(Source data)
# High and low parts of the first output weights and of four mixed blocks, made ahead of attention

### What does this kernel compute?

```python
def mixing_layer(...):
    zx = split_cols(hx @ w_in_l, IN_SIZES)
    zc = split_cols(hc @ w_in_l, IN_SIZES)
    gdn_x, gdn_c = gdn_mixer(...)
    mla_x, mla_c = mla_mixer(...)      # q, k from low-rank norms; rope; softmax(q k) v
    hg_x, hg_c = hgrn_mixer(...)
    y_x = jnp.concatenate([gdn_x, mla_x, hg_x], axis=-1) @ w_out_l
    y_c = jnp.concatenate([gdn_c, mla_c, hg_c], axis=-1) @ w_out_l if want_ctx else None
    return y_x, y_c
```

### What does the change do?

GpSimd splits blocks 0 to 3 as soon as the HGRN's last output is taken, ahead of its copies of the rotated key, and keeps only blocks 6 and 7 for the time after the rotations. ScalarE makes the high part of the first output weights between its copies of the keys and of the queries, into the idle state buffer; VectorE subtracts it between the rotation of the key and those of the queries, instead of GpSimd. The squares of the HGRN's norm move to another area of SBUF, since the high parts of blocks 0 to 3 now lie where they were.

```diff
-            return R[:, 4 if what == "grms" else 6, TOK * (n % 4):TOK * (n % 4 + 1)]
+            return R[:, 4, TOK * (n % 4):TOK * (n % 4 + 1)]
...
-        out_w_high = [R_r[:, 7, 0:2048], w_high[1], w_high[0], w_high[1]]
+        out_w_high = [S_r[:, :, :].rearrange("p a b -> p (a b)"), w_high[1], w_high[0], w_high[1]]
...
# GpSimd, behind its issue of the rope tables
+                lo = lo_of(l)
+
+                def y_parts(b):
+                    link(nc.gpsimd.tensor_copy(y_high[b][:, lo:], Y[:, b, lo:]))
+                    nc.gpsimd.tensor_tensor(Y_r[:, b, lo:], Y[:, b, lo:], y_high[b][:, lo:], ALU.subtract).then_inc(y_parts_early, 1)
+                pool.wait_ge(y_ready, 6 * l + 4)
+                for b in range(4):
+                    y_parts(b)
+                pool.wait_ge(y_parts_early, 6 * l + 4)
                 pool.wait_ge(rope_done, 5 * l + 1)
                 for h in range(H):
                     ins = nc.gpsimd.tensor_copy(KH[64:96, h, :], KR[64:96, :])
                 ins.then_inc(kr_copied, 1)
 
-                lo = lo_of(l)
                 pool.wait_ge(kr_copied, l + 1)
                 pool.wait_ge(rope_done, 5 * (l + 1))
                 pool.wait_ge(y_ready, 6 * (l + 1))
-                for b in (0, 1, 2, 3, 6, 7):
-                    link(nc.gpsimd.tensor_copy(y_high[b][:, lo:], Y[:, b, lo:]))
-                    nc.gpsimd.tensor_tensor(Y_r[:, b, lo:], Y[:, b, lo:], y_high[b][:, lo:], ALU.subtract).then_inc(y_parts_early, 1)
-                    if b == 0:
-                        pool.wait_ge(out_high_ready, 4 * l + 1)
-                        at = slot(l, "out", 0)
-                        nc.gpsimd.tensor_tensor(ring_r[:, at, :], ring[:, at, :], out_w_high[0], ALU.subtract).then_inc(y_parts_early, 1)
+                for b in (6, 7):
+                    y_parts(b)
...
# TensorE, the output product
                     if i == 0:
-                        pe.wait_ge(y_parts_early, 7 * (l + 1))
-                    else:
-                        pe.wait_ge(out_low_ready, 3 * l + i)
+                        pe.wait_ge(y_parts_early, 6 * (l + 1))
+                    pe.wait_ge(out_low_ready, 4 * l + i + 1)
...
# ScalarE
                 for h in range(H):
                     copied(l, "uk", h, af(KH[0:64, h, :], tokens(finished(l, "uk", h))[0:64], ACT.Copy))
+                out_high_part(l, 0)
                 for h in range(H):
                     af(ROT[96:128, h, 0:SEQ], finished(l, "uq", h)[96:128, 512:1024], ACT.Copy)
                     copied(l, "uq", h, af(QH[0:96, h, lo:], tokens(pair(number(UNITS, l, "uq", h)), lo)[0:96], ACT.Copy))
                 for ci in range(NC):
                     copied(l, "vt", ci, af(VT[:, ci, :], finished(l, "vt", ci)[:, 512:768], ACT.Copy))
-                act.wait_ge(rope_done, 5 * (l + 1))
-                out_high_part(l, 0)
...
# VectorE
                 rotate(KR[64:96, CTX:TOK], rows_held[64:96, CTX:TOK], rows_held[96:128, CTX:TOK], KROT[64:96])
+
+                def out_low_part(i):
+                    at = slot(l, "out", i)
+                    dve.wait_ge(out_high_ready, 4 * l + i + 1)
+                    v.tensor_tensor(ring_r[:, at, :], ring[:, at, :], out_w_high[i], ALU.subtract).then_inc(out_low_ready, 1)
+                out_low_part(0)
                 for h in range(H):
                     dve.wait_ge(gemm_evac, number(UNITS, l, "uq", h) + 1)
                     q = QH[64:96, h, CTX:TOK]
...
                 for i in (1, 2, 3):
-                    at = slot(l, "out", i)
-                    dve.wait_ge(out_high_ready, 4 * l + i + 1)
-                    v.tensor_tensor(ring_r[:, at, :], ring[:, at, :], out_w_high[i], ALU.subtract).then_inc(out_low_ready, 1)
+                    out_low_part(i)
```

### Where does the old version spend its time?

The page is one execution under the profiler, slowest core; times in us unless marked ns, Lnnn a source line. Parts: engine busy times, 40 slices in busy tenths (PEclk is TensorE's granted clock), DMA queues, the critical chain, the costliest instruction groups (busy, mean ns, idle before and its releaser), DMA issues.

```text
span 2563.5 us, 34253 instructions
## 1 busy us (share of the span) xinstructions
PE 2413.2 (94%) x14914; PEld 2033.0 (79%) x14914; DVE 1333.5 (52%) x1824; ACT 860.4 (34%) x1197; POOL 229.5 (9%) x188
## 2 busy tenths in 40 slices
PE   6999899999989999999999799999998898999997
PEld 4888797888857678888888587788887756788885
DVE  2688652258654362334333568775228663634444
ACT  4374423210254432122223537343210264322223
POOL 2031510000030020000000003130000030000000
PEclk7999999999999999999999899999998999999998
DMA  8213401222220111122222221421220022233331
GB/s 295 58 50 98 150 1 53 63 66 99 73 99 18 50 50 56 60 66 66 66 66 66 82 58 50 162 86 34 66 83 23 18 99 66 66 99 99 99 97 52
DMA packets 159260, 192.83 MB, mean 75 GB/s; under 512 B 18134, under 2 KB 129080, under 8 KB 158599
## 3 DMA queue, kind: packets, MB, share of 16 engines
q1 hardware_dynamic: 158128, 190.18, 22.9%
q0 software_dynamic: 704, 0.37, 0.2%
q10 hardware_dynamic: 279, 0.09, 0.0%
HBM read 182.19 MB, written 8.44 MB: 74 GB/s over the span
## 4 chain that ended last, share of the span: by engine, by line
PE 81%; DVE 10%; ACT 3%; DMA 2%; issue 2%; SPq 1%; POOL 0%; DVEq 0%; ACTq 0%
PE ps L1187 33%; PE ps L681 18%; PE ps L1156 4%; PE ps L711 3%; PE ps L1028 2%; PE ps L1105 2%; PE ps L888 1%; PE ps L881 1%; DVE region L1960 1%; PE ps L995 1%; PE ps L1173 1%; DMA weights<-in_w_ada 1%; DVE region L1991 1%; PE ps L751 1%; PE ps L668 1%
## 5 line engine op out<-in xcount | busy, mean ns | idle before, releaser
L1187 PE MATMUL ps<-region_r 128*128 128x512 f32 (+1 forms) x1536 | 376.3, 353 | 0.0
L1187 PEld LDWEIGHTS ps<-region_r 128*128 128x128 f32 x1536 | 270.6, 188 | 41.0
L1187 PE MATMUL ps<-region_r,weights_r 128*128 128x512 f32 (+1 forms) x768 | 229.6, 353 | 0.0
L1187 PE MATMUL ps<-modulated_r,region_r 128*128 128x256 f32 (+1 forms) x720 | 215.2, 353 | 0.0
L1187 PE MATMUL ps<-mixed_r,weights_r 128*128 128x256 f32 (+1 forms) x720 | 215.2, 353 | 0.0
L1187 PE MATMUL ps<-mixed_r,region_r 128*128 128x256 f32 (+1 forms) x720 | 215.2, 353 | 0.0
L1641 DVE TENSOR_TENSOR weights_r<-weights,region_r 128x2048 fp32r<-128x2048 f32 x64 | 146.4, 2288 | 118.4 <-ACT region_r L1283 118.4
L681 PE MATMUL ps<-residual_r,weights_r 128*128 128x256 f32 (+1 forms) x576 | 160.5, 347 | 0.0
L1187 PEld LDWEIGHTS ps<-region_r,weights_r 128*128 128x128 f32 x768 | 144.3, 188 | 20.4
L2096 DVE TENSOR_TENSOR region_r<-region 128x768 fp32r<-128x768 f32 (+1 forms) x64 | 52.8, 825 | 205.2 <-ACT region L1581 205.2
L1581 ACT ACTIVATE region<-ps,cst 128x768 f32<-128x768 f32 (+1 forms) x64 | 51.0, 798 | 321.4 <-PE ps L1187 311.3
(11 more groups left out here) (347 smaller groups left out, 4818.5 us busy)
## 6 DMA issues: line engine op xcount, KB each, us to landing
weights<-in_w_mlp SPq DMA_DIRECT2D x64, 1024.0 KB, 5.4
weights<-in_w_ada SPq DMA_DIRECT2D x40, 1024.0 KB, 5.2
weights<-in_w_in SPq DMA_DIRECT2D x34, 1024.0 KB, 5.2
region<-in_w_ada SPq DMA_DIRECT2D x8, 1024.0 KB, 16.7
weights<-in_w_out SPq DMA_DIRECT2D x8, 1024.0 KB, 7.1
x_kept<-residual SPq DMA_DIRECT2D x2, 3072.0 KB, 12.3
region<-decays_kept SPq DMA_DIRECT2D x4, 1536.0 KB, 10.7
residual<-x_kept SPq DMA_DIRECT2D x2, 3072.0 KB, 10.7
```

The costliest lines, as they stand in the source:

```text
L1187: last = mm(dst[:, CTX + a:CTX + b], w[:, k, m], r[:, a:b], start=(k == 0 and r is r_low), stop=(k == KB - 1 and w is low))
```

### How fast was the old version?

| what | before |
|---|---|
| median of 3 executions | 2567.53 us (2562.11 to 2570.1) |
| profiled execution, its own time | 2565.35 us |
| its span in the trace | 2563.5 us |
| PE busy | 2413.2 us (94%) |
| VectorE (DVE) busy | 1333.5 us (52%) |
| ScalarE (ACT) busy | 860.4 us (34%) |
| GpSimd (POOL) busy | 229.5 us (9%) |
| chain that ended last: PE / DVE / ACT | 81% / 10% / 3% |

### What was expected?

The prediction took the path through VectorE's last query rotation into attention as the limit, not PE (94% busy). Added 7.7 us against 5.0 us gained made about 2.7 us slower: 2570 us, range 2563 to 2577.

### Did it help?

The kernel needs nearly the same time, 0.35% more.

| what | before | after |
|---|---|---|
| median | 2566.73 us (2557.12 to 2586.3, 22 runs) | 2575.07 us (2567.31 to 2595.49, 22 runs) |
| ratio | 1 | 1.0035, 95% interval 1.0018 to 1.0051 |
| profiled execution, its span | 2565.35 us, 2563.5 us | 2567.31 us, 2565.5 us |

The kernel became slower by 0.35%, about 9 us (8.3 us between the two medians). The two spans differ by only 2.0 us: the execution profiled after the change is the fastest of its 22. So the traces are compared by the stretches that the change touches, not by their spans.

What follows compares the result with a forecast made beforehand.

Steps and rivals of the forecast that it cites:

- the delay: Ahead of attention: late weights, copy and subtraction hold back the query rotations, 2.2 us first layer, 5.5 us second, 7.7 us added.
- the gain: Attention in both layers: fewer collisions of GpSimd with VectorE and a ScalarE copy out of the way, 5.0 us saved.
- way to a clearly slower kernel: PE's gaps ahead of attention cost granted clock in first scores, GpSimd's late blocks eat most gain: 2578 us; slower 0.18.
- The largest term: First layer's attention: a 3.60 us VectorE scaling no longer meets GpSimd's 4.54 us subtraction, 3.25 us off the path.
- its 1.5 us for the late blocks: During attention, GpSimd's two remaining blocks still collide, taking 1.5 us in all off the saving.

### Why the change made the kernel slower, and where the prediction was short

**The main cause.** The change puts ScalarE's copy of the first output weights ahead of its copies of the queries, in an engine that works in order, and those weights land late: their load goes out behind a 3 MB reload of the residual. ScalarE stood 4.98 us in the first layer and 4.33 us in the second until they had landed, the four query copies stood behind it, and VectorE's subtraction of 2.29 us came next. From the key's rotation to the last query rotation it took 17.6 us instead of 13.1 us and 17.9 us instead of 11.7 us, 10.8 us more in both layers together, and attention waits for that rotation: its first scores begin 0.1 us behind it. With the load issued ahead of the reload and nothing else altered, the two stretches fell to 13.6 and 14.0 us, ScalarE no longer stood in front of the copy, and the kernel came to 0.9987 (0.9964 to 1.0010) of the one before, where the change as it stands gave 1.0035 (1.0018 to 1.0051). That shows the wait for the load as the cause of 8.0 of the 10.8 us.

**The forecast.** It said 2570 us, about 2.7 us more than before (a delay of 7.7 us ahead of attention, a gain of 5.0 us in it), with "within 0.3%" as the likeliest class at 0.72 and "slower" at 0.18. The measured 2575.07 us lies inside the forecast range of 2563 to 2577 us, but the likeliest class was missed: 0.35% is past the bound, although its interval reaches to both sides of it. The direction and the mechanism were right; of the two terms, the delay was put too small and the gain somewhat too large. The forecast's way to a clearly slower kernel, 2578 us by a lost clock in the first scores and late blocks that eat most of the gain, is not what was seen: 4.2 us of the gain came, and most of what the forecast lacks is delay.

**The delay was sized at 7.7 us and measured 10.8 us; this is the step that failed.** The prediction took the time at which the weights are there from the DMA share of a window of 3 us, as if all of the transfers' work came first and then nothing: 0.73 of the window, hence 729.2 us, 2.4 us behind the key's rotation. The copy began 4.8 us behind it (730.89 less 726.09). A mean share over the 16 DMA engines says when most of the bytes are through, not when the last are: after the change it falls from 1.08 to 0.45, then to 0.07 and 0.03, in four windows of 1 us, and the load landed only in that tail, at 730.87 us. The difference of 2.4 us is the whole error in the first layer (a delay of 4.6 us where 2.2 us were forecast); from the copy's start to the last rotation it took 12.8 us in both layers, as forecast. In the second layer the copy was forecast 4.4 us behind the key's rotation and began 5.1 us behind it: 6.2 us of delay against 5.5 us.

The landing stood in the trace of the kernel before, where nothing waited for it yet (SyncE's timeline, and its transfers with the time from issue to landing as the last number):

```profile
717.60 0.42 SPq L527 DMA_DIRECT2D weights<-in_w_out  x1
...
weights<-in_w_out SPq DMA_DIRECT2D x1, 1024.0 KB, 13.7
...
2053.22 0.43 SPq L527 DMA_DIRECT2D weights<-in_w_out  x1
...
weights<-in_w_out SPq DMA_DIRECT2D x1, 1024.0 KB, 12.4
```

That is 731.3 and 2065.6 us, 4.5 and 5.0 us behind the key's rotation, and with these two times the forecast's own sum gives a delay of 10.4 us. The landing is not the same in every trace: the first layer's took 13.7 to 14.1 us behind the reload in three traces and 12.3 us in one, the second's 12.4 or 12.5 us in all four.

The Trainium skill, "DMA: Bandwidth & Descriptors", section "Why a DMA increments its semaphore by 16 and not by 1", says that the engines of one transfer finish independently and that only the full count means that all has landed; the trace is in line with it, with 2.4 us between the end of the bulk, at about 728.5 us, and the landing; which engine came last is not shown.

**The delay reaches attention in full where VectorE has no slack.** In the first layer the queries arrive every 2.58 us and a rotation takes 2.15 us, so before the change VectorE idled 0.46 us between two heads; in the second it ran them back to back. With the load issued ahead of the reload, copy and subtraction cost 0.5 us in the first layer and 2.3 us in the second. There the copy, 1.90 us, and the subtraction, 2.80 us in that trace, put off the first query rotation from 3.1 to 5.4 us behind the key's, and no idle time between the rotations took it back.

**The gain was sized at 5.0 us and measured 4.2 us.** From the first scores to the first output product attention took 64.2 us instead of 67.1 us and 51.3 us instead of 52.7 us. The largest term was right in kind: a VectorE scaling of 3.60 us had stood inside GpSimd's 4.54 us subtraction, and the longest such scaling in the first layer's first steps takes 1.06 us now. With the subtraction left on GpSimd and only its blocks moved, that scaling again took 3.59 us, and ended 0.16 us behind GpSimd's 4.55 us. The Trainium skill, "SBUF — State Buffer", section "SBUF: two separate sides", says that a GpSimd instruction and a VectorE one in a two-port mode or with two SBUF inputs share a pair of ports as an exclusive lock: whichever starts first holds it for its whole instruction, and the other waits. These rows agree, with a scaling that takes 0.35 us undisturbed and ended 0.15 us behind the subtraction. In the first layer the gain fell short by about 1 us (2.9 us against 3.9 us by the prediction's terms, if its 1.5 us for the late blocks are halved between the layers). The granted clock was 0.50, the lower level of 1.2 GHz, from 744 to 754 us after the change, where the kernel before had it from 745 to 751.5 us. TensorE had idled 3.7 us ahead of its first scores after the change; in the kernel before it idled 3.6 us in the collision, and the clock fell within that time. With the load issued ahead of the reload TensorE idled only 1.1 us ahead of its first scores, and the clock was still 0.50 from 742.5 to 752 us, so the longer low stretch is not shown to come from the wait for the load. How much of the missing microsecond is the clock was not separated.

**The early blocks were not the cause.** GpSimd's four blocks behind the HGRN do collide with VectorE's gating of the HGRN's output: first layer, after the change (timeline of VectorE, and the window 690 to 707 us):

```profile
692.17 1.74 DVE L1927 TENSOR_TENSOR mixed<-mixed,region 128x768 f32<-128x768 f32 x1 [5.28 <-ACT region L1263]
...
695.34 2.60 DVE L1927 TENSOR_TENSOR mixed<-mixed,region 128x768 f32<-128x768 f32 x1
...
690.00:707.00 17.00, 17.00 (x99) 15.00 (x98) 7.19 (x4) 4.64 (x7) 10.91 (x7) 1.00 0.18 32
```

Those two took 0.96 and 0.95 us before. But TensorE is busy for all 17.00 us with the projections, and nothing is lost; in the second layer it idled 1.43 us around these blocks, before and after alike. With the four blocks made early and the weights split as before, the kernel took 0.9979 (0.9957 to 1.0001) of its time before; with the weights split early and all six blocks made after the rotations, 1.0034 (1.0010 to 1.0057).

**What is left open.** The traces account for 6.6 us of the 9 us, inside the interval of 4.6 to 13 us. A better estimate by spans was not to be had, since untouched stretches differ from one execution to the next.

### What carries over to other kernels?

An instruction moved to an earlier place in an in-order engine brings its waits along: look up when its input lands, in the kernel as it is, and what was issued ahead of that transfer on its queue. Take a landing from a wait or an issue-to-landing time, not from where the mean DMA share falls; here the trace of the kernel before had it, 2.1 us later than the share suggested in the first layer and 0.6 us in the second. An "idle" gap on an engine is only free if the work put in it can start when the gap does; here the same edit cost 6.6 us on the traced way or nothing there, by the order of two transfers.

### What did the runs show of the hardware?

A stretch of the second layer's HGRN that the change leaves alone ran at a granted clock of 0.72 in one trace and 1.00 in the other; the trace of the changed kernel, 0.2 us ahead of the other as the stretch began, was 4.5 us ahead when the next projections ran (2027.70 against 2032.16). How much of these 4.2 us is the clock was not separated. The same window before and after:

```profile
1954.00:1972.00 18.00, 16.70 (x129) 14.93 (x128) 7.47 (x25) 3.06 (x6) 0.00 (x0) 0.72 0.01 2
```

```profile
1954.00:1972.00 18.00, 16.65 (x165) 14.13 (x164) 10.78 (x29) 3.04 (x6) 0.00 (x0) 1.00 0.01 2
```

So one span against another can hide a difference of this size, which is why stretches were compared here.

▶ [ABOUT THIS EXERCISE]
The answer is the run of lines above from the line containing "### Did it help?" through the line containing "### Why the", copied exactly and alone.

▶ [EXERCISE SOLUTION]
### Did it help?

The kernel needs nearly the same time, 0.35% more.

| what | before | after |
|---|---|---|
| median | 2566.73 us (2557.12 to 2586.3, 22 runs) | 2575.07 us (2567.31 to 2595.49, 22 runs) |
| ratio | 1 | 1.0035, 95% interval 1.0018 to 1.0051 |
| profiled execution, its span | 2565.35 us, 2563.5 us | 2567.31 us, 2565.5 us |

The kernel became slower by 0.35%, about 9 us (8.3 us between the two medians). The two spans differ by only 2.0 us: the execution profiled after the change is the fastest of its 22. So the traces are compared by the stretches that the change touches, not by their spans.

What follows compares the result with a forecast made beforehand.

Steps and rivals of the forecast that it cites:

- the delay: Ahead of attention: late weights, copy and subtraction hold back the query rotations, 2.2 us first layer, 5.5 us second, 7.7 us added.
- the gain: Attention in both layers: fewer collisions of GpSimd with VectorE and a ScalarE copy out of the way, 5.0 us saved.
- way to a clearly slower kernel: PE's gaps ahead of attention cost granted clock in first scores, GpSimd's late blocks eat most gain: 2578 us; slower 0.18.
- The largest term: First layer's attention: a 3.60 us VectorE scaling no longer meets GpSimd's 4.54 us subtraction, 3.25 us off the path.
- its 1.5 us for the late blocks: During attention, GpSimd's two remaining blocks still collide, taking 1.5 us in all off the saving.

### Why the change made the kernel slower, and where the prediction was short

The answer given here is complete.